=== EXERCISE INPUT ===
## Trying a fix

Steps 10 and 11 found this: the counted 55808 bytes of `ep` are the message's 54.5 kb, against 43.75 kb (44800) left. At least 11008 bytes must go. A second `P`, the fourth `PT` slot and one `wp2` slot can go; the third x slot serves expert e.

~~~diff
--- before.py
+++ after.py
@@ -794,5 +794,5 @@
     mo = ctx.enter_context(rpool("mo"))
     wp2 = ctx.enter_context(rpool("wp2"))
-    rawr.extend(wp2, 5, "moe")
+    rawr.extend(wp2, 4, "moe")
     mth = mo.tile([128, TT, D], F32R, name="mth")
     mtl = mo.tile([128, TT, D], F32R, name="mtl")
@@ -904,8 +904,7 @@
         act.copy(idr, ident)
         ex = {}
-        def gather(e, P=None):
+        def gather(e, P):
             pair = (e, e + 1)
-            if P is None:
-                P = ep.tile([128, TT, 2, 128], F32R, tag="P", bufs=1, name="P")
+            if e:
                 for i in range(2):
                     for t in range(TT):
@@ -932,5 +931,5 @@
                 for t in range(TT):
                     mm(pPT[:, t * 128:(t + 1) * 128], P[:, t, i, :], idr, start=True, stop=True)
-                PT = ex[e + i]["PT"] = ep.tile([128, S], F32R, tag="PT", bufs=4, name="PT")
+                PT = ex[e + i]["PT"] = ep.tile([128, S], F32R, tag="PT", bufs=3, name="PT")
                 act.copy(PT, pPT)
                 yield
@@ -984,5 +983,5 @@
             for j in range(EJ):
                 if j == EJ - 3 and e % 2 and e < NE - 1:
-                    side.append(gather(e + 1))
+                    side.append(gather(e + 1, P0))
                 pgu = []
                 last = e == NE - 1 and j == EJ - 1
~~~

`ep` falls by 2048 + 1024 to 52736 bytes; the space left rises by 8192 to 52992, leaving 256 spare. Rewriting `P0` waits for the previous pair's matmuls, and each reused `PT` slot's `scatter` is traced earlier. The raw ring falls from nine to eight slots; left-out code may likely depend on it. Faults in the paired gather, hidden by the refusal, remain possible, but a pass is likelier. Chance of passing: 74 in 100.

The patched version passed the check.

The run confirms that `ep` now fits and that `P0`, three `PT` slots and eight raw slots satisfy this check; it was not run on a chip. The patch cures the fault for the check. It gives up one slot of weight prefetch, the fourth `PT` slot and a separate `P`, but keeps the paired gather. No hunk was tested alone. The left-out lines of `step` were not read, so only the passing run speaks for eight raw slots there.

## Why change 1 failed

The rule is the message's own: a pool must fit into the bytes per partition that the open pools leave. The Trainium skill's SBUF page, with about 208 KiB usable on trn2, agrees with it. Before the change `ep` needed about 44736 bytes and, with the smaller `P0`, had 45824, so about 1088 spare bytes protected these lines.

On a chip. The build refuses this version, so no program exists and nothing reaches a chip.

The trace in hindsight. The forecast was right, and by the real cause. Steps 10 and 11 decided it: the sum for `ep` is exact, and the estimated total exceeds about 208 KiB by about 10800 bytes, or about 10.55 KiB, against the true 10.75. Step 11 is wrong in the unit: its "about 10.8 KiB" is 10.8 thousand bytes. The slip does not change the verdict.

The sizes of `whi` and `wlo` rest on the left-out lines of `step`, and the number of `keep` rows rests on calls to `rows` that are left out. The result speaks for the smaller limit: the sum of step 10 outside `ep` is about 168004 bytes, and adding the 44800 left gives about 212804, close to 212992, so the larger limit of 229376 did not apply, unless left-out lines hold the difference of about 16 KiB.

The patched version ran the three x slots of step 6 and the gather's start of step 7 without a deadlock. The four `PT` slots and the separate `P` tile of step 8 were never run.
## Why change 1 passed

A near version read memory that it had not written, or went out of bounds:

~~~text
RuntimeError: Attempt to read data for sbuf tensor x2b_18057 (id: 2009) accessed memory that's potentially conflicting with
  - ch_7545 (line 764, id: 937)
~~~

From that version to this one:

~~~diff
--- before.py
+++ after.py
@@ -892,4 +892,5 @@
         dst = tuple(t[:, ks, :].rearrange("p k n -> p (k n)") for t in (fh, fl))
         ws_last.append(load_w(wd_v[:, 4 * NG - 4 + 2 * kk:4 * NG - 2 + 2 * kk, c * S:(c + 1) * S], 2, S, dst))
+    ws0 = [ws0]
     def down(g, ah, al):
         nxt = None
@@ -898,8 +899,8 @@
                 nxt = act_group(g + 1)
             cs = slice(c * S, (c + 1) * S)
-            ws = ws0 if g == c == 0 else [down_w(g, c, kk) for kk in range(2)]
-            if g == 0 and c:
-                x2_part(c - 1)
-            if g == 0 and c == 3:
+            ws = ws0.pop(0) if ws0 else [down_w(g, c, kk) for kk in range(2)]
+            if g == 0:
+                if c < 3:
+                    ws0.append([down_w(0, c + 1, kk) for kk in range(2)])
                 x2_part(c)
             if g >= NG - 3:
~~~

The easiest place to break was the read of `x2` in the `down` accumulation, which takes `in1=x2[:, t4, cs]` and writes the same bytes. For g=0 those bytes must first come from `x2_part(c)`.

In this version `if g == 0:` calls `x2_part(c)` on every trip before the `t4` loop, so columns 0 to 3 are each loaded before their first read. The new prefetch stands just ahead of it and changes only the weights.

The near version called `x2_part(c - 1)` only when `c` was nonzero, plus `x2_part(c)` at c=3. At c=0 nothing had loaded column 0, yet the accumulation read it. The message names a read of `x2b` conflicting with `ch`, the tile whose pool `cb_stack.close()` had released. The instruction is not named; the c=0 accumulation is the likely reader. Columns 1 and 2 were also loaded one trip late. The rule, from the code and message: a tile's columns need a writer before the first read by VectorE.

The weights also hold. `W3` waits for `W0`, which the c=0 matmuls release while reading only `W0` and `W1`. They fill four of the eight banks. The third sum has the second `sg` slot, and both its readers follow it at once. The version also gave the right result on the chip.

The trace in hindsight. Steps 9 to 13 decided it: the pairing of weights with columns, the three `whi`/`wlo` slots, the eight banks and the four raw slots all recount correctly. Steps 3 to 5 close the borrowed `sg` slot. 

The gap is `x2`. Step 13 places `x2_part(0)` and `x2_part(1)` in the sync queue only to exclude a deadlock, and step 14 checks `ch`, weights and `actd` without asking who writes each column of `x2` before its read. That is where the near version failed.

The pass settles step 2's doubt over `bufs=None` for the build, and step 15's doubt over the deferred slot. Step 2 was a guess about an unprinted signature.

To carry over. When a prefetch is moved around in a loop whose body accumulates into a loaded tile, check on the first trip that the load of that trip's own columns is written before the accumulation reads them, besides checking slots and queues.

==

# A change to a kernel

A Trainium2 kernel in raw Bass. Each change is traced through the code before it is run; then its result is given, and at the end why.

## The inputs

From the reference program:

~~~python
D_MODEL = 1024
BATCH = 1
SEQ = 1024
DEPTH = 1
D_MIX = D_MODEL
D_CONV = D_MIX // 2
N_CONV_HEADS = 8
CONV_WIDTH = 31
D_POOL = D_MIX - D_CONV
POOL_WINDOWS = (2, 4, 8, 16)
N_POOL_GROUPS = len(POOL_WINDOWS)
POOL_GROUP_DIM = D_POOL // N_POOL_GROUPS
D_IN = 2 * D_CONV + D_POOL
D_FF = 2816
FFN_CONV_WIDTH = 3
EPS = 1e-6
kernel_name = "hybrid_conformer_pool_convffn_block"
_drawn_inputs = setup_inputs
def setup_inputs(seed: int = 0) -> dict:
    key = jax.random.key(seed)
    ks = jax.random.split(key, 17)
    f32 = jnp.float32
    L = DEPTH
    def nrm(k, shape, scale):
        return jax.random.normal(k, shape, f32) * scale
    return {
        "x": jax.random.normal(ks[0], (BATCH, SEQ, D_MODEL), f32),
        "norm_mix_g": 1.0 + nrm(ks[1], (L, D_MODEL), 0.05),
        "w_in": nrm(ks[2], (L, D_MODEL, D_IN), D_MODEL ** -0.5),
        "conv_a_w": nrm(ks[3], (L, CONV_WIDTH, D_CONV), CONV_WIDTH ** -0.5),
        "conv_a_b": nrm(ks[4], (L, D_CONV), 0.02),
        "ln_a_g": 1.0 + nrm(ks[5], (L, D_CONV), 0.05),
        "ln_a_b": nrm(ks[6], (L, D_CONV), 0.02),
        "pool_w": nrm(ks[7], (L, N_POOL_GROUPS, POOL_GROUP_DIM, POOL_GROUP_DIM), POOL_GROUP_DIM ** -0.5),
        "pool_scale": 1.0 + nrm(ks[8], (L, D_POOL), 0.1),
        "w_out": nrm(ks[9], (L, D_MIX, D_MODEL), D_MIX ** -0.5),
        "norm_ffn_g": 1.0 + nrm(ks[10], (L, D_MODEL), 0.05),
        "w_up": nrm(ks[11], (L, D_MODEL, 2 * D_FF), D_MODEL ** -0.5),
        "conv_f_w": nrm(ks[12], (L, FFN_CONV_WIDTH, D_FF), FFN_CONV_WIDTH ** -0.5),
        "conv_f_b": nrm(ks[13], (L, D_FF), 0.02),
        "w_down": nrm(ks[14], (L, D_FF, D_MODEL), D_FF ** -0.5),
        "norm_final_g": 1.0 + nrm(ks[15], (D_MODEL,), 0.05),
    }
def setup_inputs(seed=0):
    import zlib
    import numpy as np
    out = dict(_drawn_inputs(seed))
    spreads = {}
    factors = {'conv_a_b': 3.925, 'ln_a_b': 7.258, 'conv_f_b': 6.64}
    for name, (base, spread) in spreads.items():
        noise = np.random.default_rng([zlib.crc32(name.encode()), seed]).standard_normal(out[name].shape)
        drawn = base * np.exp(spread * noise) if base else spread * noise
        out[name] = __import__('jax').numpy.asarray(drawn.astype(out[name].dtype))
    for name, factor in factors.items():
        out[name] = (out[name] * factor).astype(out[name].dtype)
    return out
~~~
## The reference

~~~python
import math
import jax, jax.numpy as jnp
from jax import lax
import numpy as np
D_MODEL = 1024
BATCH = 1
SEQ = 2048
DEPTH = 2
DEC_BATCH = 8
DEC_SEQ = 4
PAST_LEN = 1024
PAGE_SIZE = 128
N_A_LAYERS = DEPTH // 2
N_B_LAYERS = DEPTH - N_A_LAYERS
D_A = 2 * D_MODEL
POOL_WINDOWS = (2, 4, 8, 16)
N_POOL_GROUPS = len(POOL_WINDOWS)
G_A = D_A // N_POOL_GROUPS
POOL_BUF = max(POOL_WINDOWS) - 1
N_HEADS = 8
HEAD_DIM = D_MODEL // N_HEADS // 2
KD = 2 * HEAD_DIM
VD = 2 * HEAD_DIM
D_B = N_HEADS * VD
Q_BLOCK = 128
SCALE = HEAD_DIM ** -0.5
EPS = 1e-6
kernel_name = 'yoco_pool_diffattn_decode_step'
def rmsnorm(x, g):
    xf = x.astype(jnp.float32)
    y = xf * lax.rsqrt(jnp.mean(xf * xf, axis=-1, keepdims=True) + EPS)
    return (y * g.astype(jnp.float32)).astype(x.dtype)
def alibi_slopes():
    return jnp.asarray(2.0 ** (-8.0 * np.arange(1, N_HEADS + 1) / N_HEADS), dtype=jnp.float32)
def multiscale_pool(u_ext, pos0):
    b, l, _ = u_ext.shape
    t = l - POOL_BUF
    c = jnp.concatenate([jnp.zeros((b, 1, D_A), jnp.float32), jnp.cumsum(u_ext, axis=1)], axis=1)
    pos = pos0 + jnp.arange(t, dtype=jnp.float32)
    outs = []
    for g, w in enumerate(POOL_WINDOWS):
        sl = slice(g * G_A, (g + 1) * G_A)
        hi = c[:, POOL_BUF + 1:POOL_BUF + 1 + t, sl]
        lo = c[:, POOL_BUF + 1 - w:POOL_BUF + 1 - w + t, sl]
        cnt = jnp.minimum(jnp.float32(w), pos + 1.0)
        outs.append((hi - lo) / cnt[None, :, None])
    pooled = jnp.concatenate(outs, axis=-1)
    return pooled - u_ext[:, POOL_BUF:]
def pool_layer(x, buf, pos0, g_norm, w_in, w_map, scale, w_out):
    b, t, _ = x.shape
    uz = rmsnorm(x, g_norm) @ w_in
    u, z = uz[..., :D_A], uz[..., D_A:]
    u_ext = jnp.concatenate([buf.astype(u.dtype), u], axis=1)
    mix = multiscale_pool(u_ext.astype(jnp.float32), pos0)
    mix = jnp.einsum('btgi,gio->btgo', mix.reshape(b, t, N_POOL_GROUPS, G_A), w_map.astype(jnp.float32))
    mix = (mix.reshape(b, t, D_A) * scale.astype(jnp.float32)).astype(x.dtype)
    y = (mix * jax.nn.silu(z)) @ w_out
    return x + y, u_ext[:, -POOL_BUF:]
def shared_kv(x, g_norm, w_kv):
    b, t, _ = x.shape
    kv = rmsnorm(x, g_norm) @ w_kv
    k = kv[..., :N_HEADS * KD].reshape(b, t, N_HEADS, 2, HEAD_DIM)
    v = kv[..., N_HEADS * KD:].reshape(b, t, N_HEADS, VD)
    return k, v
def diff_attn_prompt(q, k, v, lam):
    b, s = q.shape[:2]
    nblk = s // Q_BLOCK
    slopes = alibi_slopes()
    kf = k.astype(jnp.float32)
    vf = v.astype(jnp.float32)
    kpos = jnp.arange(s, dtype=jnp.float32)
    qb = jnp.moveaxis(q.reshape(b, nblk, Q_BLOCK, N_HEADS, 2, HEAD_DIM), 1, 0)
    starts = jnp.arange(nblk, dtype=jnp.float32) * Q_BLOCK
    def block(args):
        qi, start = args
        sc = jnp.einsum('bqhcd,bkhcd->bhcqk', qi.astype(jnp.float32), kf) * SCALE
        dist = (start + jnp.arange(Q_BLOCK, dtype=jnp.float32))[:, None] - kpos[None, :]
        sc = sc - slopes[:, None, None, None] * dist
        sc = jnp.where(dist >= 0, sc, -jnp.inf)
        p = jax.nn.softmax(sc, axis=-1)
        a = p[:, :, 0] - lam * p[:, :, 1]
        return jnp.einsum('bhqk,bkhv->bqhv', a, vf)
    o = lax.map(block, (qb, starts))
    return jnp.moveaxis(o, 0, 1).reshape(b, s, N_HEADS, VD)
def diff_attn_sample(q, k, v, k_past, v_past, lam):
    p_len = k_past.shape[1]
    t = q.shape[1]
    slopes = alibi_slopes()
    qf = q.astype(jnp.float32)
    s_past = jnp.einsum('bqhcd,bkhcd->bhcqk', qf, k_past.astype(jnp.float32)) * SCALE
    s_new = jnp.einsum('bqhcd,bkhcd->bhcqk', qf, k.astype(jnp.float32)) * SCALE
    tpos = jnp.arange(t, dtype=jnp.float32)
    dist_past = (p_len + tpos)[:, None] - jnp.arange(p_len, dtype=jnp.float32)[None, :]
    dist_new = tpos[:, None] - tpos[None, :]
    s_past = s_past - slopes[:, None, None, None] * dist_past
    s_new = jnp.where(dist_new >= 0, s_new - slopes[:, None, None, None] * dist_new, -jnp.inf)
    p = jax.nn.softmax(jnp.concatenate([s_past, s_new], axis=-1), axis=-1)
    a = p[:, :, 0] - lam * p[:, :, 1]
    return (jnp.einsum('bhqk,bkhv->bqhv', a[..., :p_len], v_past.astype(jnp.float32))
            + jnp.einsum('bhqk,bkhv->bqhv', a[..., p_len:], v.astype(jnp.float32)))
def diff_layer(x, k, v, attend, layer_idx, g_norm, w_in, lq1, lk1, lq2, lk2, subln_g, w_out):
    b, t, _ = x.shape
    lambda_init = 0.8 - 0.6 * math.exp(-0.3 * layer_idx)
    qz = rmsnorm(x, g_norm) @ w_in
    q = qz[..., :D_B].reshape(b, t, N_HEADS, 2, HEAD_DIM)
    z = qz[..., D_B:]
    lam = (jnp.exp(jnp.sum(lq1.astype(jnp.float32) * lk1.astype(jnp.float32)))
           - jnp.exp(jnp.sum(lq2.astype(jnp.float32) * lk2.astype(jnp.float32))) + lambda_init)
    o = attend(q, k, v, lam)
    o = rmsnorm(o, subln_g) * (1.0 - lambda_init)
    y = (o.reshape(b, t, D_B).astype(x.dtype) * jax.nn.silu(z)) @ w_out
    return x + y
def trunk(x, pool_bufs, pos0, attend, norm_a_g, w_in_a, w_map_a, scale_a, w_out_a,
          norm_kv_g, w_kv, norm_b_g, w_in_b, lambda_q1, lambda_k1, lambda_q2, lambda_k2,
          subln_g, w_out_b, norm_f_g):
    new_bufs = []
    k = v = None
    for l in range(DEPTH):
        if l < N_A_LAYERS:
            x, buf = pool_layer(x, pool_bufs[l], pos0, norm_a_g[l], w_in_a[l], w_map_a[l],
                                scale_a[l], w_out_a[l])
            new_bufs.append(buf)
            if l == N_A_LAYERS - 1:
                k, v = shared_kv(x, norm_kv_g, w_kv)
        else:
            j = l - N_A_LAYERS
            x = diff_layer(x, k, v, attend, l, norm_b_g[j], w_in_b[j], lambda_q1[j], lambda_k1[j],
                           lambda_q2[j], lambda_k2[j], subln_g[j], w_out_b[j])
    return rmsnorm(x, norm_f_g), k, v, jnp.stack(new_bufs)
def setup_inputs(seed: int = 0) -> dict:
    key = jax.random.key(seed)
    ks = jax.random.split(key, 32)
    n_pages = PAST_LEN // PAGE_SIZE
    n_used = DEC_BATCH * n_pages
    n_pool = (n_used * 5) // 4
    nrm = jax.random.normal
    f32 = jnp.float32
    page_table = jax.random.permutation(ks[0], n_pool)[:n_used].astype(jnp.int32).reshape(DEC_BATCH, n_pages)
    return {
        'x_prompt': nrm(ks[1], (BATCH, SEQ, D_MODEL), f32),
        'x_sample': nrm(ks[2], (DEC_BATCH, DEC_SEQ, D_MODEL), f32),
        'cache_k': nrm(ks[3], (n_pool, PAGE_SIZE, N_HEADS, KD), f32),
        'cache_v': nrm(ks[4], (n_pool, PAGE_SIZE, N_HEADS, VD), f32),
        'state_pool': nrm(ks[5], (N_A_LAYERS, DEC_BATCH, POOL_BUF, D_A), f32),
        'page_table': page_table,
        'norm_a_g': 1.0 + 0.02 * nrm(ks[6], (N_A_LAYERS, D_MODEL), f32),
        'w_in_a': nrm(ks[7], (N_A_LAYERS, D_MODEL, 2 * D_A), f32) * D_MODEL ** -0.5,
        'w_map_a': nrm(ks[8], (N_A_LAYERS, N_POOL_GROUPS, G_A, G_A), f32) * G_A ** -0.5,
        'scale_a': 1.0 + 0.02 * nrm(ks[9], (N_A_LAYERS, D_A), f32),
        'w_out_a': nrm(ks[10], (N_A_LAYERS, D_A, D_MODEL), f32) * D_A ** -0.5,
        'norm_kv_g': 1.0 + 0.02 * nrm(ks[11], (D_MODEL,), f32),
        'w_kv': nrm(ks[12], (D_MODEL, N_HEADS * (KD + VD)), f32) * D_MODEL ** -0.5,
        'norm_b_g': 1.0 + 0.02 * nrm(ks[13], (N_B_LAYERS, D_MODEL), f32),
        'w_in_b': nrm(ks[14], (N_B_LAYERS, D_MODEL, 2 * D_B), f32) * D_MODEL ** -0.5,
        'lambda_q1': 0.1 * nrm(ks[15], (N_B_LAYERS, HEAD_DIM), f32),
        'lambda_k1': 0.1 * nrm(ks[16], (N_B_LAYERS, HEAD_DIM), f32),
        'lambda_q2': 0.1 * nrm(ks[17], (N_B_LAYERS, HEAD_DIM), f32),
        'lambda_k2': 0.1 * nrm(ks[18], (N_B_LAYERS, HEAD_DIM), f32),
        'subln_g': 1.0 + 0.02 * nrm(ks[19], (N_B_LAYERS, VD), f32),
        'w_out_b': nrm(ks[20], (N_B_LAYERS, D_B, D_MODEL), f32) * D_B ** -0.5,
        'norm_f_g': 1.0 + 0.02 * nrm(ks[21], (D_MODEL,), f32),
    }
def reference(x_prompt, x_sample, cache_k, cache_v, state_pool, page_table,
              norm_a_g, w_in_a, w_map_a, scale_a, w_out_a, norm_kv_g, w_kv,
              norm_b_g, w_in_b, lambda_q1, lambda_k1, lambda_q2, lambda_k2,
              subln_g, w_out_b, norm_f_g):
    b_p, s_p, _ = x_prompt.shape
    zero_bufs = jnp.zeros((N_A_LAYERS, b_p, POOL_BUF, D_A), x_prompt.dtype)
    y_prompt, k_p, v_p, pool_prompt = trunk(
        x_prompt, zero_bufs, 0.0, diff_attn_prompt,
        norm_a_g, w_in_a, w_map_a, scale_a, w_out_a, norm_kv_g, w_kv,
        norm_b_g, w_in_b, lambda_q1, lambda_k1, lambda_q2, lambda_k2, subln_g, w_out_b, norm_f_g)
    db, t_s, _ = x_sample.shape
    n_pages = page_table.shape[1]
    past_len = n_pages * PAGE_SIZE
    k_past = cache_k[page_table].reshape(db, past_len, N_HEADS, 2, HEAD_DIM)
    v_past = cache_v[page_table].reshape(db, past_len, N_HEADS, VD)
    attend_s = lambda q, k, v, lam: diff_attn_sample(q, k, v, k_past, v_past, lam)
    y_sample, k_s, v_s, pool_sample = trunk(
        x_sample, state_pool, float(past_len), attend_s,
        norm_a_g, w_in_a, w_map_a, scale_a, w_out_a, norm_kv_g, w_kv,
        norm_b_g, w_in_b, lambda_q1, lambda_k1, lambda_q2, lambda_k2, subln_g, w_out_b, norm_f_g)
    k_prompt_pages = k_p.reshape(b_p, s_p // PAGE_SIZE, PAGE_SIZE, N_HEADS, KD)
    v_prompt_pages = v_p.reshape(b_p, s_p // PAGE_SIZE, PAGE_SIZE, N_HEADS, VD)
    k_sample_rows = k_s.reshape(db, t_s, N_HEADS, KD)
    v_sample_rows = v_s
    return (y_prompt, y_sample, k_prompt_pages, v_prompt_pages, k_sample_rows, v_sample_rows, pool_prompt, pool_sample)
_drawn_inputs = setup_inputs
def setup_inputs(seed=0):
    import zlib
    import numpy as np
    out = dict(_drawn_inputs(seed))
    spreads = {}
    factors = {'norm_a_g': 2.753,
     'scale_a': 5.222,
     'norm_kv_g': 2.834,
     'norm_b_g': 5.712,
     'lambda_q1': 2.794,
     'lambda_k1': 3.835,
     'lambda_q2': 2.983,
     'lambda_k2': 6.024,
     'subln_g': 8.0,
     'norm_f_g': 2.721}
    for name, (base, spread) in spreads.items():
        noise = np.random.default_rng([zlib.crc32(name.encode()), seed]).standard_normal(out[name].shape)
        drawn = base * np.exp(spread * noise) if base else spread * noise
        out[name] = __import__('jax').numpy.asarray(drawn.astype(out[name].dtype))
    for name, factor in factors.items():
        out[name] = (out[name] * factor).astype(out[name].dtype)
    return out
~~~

=== ACTION ITEM ===
Extract the lines of the preceding material that run from the line with "-898,8 +899,8 @@" through the line with "The easiest place", inclusive, reproducing them exactly and adding nothing.

=== OUTPUT OF THE EXERCISE ===
@@ -898,8 +899,8 @@
                 nxt = act_group(g + 1)
             cs = slice(c * S, (c + 1) * S)
-            ws = ws0 if g == c == 0 else [down_w(g, c, kk) for kk in range(2)]
-            if g == 0 and c:
-                x2_part(c - 1)
-            if g == 0 and c == 3:
+            ws = ws0.pop(0) if ws0 else [down_w(g, c, kk) for kk in range(2)]
+            if g == 0:
+                if c < 3:
+                    ws0.append([down_w(0, c + 1, kk) for kk in range(2)])
                 x2_part(c)
             if g >= NG - 3:
~~~

The easiest place to break was the read of `x2` in the `down` accumulation, which takes `in1=x2[:, t4, cs]` and writes the same bytes. For g=0 those bytes must first come from `x2_part(c)`.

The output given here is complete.